▸ **What you will do**
Repeat the stretch of entries below from the line with "S.activation(r, r, AF.Exp, scale=-0.5)" through the line with "ts_ = V.tensor_scalar". Include both ends and add nothing.

▸ **Entries supplied**
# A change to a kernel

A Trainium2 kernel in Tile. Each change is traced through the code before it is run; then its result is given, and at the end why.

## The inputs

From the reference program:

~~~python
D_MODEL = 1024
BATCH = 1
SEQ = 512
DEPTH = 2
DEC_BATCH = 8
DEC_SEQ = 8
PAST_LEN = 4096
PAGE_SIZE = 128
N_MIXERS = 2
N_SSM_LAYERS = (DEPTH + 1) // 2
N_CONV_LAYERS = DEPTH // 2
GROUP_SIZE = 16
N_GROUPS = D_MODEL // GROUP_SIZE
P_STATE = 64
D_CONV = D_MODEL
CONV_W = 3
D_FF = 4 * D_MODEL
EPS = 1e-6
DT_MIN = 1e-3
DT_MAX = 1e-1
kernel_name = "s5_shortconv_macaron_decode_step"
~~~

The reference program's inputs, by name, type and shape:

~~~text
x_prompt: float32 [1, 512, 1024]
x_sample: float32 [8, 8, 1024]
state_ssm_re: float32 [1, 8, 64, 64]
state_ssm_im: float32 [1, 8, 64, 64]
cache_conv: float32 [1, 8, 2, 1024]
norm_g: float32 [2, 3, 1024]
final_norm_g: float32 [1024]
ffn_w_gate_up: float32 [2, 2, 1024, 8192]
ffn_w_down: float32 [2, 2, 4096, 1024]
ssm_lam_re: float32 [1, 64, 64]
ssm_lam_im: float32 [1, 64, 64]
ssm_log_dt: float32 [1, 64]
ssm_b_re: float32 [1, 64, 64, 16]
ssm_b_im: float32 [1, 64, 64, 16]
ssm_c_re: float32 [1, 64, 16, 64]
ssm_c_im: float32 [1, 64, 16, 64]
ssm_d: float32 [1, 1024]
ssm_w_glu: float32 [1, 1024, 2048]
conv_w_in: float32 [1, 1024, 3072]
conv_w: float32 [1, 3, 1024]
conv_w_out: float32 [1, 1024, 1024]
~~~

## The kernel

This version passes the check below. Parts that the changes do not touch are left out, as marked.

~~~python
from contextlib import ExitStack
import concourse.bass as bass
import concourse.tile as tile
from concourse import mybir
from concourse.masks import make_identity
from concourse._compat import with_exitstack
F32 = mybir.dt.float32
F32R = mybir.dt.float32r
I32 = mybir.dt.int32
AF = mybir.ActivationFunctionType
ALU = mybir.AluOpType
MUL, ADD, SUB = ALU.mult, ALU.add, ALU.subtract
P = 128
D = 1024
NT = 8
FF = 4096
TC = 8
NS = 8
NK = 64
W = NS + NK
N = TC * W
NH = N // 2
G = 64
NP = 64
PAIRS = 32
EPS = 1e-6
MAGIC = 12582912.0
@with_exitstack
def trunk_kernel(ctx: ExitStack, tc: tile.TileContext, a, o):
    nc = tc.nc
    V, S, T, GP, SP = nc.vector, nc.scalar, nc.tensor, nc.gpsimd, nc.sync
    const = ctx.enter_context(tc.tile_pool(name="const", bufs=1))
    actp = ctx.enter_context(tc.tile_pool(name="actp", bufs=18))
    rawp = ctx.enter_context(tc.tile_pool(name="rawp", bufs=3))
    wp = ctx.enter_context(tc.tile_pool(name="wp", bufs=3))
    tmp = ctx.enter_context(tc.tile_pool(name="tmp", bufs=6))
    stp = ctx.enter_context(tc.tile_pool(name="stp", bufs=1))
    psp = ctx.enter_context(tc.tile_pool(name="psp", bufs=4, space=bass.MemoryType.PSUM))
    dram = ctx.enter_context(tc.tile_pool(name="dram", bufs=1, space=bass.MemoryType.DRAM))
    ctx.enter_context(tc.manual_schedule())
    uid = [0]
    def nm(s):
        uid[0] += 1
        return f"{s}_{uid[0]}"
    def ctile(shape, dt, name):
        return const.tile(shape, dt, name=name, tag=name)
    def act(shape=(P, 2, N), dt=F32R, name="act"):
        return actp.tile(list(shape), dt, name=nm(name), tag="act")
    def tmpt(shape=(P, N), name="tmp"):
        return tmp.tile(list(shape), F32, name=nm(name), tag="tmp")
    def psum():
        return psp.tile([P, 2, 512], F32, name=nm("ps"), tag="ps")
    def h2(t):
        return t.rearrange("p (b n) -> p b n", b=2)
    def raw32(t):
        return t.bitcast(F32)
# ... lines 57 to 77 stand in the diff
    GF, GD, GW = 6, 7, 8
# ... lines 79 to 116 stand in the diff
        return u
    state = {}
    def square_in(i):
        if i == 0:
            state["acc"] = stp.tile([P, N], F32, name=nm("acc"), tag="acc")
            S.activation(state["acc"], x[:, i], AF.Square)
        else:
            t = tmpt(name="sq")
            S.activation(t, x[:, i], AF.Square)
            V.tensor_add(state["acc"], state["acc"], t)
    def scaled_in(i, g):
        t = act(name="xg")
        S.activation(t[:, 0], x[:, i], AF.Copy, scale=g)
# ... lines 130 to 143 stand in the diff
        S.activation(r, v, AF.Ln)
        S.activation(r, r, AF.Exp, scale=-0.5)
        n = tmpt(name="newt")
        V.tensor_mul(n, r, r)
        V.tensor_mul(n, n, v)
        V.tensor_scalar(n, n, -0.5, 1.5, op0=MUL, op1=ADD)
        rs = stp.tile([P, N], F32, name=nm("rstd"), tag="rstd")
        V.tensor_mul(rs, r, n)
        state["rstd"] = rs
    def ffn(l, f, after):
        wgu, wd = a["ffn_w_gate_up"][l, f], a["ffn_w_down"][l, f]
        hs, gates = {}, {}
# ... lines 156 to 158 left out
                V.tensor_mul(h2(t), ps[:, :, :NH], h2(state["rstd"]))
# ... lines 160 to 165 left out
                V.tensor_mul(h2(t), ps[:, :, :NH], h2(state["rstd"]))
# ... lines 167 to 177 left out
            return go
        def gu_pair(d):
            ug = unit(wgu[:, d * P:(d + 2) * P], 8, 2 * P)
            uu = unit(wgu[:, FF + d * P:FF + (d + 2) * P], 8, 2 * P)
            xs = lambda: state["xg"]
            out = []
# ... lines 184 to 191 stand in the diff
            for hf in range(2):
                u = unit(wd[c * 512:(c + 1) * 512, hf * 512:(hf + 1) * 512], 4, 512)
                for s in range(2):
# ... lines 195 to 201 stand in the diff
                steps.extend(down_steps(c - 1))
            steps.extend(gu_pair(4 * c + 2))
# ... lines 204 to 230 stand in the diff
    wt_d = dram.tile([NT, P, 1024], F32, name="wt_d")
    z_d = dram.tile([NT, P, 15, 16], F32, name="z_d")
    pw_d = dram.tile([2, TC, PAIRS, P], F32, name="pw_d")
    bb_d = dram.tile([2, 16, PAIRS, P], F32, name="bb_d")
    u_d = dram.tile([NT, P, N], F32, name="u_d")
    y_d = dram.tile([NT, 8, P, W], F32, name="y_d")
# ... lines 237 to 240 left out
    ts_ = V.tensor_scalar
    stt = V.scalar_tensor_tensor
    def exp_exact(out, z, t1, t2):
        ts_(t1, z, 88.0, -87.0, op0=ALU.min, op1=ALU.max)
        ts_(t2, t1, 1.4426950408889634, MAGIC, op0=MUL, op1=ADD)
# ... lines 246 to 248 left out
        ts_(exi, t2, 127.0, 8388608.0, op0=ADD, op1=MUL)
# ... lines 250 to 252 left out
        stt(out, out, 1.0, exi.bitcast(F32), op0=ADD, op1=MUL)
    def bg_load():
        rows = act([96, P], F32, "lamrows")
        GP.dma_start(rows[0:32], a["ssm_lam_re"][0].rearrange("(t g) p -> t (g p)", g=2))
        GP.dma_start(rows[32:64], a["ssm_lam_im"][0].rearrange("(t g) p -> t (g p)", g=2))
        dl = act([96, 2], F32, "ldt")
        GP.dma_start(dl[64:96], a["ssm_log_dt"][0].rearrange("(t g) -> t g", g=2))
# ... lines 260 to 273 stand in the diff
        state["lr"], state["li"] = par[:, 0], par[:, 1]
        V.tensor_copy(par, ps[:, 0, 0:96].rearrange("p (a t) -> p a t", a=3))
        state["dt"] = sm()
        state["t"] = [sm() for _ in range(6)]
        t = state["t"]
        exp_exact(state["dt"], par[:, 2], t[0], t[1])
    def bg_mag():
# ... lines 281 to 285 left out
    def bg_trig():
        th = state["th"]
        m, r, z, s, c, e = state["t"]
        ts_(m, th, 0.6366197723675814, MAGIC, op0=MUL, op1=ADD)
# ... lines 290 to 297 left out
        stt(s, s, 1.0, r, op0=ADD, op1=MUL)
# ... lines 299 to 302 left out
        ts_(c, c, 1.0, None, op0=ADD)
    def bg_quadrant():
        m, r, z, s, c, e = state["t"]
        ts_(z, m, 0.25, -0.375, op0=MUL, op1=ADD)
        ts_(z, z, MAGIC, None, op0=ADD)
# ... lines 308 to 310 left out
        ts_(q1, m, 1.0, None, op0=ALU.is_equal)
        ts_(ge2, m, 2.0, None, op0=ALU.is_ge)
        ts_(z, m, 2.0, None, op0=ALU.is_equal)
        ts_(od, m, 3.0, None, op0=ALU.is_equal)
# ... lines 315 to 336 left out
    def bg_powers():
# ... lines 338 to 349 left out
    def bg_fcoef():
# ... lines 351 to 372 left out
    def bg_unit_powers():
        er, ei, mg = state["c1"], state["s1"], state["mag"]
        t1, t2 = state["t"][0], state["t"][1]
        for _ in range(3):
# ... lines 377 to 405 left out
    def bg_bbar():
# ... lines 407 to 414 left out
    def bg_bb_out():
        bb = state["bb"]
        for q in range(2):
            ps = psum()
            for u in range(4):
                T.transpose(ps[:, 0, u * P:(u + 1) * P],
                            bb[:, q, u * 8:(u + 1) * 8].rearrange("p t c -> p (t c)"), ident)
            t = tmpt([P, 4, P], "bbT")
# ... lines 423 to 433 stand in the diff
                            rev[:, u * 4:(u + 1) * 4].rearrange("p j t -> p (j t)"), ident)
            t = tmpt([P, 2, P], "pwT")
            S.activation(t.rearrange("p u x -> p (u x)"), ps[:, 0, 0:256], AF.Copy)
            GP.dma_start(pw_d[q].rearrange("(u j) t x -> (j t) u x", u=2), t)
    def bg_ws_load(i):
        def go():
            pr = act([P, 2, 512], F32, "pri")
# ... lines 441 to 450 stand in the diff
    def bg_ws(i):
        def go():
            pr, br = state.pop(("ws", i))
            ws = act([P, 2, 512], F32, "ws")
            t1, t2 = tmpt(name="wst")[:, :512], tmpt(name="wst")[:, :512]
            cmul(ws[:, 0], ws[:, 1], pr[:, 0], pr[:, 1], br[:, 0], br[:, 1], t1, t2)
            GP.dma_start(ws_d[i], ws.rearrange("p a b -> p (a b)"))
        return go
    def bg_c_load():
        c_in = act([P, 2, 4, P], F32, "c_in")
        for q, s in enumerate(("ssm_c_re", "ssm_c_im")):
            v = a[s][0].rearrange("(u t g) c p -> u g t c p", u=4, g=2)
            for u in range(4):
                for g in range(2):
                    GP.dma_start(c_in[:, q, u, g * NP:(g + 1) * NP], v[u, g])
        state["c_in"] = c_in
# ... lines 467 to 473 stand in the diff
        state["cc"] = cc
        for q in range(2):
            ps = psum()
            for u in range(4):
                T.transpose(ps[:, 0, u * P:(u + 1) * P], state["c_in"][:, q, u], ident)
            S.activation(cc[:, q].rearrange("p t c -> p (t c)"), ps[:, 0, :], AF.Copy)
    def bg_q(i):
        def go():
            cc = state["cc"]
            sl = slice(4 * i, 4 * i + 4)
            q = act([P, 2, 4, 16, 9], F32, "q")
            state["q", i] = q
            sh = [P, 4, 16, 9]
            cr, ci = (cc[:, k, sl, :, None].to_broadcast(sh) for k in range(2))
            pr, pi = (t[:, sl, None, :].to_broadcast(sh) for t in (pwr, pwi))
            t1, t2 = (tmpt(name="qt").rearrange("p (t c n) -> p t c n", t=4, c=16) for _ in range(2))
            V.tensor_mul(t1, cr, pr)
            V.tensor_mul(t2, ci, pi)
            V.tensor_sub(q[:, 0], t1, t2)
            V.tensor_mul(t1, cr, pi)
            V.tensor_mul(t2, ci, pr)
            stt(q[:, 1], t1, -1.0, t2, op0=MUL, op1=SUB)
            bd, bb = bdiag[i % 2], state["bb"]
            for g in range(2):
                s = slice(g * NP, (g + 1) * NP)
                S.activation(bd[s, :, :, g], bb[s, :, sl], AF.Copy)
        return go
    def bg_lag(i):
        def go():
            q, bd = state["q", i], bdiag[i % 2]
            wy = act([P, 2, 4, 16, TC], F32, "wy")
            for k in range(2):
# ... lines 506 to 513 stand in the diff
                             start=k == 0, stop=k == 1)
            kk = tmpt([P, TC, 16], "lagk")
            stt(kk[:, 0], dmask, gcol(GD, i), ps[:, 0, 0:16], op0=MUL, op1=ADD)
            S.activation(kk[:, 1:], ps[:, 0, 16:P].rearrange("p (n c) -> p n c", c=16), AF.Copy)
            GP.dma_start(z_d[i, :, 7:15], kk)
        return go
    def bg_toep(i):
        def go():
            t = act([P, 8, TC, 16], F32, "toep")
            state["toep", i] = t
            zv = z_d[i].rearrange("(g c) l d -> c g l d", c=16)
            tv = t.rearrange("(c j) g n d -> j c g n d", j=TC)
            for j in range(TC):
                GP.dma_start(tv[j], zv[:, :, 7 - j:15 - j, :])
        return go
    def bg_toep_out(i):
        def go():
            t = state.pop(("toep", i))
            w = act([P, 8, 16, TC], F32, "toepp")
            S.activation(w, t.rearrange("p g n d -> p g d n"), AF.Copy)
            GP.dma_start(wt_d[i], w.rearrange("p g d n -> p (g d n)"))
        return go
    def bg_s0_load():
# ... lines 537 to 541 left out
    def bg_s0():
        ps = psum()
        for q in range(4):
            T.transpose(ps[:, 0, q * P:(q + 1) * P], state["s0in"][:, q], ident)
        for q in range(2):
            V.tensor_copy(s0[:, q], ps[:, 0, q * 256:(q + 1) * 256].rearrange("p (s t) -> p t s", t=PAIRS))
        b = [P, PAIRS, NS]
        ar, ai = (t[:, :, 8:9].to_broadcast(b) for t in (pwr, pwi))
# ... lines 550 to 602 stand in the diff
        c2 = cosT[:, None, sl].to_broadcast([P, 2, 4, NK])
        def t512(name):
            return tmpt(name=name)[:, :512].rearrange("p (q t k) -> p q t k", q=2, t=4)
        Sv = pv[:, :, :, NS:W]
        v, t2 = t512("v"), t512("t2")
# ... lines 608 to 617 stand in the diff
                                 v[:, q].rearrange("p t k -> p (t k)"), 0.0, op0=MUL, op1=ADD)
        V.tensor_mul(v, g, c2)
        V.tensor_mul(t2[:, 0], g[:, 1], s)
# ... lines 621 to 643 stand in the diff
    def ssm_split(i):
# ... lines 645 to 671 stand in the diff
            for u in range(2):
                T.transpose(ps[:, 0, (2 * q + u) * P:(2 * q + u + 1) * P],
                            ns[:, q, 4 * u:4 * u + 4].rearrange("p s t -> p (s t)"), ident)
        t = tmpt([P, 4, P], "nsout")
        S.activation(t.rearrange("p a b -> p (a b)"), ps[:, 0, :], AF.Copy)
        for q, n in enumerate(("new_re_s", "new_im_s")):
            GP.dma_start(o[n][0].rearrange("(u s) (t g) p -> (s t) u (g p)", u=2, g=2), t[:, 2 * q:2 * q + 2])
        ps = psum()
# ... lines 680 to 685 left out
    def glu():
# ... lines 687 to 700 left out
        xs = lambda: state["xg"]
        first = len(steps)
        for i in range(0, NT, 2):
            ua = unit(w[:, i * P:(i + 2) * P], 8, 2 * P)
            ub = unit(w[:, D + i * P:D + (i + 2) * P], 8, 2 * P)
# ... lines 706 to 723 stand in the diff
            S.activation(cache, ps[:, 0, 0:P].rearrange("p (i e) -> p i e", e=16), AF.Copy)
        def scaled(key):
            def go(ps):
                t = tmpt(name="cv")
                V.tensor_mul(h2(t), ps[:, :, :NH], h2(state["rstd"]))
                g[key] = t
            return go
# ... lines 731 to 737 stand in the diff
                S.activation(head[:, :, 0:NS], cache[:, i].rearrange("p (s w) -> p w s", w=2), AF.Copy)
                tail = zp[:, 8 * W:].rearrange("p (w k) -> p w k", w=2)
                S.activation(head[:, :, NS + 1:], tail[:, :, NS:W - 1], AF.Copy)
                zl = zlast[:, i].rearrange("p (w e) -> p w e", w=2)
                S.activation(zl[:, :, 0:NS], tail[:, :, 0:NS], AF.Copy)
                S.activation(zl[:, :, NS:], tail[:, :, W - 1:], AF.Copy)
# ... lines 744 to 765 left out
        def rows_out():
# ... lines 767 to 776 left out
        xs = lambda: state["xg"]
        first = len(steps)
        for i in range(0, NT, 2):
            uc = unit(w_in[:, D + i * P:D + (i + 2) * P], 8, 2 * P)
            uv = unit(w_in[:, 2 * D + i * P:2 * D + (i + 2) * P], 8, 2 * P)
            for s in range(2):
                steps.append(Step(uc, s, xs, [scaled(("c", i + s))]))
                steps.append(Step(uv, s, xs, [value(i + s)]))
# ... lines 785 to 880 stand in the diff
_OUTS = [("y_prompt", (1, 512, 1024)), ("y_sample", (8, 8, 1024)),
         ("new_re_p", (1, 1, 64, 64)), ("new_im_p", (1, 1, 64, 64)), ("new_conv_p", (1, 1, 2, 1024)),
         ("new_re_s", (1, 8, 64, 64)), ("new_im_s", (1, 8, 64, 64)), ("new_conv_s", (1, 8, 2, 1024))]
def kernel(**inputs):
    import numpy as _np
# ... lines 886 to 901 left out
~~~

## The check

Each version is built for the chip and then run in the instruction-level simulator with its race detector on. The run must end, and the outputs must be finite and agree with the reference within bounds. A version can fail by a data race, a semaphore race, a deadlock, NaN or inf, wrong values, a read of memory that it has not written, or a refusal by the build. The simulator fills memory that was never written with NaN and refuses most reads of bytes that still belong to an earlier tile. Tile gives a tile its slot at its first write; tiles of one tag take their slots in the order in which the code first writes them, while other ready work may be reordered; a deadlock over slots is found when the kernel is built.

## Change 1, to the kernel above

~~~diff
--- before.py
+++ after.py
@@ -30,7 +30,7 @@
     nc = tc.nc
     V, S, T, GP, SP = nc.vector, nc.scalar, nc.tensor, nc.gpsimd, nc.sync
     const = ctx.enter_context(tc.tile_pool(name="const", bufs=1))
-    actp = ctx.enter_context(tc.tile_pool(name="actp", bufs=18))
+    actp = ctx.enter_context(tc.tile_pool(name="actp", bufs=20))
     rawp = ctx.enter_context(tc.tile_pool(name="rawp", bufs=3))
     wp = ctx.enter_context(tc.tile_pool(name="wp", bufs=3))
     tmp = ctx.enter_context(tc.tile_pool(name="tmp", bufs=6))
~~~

▸ **Solution to the exercise**
        S.activation(r, r, AF.Exp, scale=-0.5)
        n = tmpt(name="newt")
        V.tensor_mul(n, r, r)
        V.tensor_mul(n, n, v)
        V.tensor_scalar(n, n, -0.5, 1.5, op0=MUL, op1=ADD)
        rs = stp.tile([P, N], F32, name=nm("rstd"), tag="rstd")
        V.tensor_mul(rs, r, n)
        state["rstd"] = rs
    def ffn(l, f, after):
        wgu, wd = a["ffn_w_gate_up"][l, f], a["ffn_w_down"][l, f]
        hs, gates = {}, {}
# ... lines 156 to 158 left out
                V.tensor_mul(h2(t), ps[:, :, :NH], h2(state["rstd"]))
# ... lines 160 to 165 left out
                V.tensor_mul(h2(t), ps[:, :, :NH], h2(state["rstd"]))
# ... lines 167 to 177 left out
            return go
        def gu_pair(d):
            ug = unit(wgu[:, d * P:(d + 2) * P], 8, 2 * P)
            uu = unit(wgu[:, FF + d * P:FF + (d + 2) * P], 8, 2 * P)
            xs = lambda: state["xg"]
            out = []
# ... lines 184 to 191 stand in the diff
            for hf in range(2):
                u = unit(wd[c * 512:(c + 1) * 512, hf * 512:(hf + 1) * 512], 4, 512)
                for s in range(2):
# ... lines 195 to 201 stand in the diff
                steps.extend(down_steps(c - 1))
            steps.extend(gu_pair(4 * c + 2))
# ... lines 204 to 230 stand in the diff
    wt_d = dram.tile([NT, P, 1024], F32, name="wt_d")
    z_d = dram.tile([NT, P, 15, 16], F32, name="z_d")
    pw_d = dram.tile([2, TC, PAIRS, P], F32, name="pw_d")
    bb_d = dram.tile([2, 16, PAIRS, P], F32, name="bb_d")
    u_d = dram.tile([NT, P, N], F32, name="u_d")
    y_d = dram.tile([NT, 8, P, W], F32, name="y_d")
# ... lines 237 to 240 left out
    ts_ = V.tensor_scalar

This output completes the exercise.